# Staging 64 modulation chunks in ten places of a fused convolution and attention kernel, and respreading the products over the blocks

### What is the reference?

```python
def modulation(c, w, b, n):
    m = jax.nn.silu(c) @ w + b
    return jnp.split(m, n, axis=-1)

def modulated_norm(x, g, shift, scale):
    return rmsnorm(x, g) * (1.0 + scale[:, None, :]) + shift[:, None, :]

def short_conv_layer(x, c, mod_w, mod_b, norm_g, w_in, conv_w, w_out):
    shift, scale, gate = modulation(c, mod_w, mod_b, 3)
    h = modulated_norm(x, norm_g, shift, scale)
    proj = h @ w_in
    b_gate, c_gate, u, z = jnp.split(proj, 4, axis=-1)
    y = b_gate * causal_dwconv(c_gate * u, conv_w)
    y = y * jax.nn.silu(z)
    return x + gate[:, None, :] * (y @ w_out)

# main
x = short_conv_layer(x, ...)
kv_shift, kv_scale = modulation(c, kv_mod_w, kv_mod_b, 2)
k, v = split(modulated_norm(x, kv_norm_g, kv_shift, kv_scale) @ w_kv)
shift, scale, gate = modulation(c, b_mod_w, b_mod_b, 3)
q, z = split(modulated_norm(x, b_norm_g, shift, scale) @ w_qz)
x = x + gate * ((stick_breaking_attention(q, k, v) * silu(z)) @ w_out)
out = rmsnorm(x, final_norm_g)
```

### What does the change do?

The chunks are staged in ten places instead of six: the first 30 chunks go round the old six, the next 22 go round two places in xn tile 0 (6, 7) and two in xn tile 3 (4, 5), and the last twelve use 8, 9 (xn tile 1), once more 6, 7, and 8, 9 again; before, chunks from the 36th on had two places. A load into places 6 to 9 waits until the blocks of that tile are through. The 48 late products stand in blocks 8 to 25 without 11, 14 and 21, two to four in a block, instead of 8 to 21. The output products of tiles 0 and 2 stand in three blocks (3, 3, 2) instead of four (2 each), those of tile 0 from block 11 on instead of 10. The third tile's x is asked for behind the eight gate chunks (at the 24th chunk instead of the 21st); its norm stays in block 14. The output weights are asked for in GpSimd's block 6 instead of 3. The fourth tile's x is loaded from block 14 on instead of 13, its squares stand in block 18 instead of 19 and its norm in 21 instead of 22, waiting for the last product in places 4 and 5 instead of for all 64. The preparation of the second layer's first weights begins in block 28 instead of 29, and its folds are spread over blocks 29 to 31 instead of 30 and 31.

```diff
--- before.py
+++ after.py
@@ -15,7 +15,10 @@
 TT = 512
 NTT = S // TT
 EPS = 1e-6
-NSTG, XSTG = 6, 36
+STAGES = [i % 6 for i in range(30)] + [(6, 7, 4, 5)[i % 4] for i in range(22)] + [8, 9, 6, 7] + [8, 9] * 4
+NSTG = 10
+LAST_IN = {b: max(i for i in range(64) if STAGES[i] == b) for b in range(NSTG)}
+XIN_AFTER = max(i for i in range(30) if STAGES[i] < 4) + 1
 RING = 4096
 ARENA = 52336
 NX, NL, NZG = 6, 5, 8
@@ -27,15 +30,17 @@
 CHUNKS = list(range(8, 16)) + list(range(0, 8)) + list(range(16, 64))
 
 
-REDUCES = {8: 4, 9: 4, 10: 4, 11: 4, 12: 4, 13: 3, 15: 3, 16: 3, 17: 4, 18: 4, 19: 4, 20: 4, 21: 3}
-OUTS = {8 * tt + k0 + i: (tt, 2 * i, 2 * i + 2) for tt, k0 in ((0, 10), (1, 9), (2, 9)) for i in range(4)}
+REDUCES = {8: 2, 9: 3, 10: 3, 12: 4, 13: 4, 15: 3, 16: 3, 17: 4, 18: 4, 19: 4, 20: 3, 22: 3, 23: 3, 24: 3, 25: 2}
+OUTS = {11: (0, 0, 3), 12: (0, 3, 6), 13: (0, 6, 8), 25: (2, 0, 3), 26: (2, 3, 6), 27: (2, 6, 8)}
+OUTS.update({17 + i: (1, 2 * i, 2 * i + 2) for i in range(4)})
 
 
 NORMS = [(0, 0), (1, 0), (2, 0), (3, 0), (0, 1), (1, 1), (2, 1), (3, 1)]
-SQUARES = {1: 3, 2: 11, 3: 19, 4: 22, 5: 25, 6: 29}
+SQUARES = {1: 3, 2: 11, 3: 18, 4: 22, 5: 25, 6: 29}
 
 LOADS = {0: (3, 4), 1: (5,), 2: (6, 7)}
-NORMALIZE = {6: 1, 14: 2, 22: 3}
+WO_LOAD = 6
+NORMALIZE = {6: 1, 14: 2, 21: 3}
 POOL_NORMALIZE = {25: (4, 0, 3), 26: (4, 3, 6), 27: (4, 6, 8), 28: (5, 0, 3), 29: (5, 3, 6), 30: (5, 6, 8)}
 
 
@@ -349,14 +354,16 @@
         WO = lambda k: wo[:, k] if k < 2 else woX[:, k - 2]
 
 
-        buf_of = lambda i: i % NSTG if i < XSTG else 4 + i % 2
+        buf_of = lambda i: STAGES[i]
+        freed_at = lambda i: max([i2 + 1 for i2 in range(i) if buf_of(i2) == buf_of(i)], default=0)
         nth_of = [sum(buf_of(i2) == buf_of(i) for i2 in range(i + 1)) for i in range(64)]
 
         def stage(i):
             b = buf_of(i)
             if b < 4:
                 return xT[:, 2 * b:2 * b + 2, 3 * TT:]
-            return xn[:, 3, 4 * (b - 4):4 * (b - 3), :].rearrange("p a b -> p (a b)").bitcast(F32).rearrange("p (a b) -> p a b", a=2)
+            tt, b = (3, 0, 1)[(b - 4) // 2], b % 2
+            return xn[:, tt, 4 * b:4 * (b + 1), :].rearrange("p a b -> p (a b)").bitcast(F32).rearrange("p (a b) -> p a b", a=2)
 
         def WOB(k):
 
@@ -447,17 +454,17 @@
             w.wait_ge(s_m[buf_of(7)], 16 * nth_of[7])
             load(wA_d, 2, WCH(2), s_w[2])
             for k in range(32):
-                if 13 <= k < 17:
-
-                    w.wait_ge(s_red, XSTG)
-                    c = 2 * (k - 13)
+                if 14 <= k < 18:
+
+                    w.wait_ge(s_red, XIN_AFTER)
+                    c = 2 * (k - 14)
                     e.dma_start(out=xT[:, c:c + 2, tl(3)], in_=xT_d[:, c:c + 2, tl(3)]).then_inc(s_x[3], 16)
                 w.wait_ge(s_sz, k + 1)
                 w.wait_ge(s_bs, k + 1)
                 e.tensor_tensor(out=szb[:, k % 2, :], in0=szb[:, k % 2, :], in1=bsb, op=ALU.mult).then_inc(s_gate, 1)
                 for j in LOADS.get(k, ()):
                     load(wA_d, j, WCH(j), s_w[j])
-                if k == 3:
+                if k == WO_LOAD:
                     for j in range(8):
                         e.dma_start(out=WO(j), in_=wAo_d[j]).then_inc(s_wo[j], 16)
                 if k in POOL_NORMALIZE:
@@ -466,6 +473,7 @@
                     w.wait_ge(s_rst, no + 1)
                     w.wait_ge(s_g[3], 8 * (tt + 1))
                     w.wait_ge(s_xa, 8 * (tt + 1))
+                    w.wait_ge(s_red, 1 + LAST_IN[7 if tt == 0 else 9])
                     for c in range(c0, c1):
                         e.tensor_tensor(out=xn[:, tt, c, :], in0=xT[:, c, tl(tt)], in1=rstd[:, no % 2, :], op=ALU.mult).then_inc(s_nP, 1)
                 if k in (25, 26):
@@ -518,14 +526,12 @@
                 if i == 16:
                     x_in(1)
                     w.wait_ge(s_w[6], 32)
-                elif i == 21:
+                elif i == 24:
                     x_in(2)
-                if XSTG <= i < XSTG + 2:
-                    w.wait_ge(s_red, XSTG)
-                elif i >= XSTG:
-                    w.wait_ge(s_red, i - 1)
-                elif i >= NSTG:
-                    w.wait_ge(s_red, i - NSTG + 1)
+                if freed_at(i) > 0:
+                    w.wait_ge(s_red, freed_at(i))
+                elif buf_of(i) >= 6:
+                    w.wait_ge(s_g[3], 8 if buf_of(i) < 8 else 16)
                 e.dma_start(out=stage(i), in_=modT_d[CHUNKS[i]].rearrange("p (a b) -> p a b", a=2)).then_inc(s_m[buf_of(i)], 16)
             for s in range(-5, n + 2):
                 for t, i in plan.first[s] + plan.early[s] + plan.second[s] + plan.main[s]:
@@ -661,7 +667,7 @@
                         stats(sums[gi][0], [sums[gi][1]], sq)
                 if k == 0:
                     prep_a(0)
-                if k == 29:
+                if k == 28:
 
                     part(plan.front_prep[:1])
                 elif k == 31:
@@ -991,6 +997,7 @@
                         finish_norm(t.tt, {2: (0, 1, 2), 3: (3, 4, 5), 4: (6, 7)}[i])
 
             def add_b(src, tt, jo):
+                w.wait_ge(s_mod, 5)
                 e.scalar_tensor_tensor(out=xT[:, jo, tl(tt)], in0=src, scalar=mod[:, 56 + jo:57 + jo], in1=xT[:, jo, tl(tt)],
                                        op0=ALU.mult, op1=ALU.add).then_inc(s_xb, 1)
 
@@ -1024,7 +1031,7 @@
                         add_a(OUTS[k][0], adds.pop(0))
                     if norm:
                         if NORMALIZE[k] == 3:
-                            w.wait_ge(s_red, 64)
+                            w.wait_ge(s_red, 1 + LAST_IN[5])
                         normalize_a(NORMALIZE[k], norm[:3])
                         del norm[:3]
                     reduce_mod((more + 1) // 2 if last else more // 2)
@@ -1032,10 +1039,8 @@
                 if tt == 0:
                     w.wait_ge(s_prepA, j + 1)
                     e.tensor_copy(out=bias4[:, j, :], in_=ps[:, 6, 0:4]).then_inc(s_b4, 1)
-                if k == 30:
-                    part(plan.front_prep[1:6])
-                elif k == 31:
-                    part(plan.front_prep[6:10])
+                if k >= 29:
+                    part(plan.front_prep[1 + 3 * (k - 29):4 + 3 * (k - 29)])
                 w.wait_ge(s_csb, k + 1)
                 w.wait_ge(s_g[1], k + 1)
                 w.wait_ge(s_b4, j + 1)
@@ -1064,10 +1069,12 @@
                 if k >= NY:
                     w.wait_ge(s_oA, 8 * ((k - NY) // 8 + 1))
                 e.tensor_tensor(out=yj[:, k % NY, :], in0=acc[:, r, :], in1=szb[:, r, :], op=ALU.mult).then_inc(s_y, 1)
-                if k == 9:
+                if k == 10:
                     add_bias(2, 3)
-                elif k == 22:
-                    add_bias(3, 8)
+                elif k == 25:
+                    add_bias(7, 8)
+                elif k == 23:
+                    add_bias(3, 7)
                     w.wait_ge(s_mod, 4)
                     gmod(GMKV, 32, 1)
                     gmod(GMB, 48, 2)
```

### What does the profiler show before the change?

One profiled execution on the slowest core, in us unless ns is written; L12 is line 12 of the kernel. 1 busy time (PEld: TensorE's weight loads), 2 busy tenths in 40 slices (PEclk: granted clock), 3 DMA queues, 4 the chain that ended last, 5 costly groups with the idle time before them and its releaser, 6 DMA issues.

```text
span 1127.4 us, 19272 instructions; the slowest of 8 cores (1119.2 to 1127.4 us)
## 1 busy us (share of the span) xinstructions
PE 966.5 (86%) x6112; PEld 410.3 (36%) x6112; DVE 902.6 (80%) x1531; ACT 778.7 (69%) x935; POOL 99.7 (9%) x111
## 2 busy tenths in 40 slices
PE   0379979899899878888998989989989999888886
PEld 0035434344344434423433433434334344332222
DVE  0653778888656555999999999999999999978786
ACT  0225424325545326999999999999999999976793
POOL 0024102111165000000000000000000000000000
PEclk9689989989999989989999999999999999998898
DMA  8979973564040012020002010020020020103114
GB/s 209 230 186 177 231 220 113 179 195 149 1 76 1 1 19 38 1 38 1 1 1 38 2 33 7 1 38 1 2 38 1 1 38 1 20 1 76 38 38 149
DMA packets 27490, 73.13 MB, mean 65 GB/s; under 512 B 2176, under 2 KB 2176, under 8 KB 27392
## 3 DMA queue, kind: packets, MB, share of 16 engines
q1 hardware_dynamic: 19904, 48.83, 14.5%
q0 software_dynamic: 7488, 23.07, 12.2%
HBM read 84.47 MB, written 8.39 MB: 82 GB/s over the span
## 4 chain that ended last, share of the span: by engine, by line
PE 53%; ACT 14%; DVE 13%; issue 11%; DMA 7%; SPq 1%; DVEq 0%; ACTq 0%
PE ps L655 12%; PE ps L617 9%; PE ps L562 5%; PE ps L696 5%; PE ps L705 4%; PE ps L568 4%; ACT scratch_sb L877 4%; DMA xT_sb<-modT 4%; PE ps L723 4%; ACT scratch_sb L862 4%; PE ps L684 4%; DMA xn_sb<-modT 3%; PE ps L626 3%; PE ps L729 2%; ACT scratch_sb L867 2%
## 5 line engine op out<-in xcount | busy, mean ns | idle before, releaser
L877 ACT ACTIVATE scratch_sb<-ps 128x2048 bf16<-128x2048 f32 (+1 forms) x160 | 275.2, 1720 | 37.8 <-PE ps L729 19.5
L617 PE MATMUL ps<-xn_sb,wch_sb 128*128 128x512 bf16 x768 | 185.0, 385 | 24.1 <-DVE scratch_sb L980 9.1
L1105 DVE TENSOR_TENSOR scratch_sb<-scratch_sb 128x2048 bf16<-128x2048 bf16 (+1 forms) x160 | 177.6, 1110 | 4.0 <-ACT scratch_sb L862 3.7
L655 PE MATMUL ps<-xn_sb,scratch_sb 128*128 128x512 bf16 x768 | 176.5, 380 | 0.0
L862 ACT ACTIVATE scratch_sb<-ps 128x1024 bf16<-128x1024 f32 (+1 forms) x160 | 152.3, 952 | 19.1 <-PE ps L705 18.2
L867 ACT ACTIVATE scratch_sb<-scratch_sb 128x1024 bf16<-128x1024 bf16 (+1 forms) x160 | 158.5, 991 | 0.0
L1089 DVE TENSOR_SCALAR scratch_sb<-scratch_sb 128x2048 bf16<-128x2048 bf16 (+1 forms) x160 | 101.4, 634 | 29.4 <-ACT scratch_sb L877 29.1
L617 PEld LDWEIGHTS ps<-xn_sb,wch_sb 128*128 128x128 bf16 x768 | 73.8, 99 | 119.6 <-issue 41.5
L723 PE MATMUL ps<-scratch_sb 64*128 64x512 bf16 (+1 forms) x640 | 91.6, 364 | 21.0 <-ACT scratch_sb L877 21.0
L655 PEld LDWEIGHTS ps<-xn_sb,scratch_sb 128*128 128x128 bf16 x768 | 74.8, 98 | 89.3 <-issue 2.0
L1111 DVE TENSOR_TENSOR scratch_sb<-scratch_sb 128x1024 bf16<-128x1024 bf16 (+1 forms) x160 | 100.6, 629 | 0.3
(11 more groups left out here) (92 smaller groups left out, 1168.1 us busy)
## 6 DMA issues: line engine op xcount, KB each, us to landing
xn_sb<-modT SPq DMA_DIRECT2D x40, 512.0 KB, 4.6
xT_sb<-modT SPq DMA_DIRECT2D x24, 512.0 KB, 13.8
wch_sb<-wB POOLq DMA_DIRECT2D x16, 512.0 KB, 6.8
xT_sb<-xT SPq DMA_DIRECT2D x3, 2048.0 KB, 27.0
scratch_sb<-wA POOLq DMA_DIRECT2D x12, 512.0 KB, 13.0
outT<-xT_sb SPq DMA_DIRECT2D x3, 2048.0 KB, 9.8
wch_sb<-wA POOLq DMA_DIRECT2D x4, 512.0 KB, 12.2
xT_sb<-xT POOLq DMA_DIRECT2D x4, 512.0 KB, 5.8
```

+-------+

Repeat the entries above exactly, beginning at their first line and ending with the line that contains "### What does the change do?", with nothing added.

◆ ANSWER TO THE EXERCISE:
# Staging 64 modulation chunks in ten places of a fused convolution and attention kernel, and respreading the products over the blocks

### What is the reference?

```python
def modulation(c, w, b, n):
    m = jax.nn.silu(c) @ w + b
    return jnp.split(m, n, axis=-1)

def modulated_norm(x, g, shift, scale):
    return rmsnorm(x, g) * (1.0 + scale[:, None, :]) + shift[:, None, :]

def short_conv_layer(x, c, mod_w, mod_b, norm_g, w_in, conv_w, w_out):
    shift, scale, gate = modulation(c, mod_w, mod_b, 3)
    h = modulated_norm(x, norm_g, shift, scale)
    proj = h @ w_in
    b_gate, c_gate, u, z = jnp.split(proj, 4, axis=-1)
    y = b_gate * causal_dwconv(c_gate * u, conv_w)
    y = y * jax.nn.silu(z)
    return x + gate[:, None, :] * (y @ w_out)

# main
x = short_conv_layer(x, ...)
kv_shift, kv_scale = modulation(c, kv_mod_w, kv_mod_b, 2)
k, v = split(modulated_norm(x, kv_norm_g, kv_shift, kv_scale) @ w_kv)
shift, scale, gate = modulation(c, b_mod_w, b_mod_b, 3)
q, z = split(modulated_norm(x, b_norm_g, shift, scale) @ w_qz)
x = x + gate * ((stick_breaking_attention(q, k, v) * silu(z)) @ w_out)
out = rmsnorm(x, final_norm_g)
```

### What does the change do?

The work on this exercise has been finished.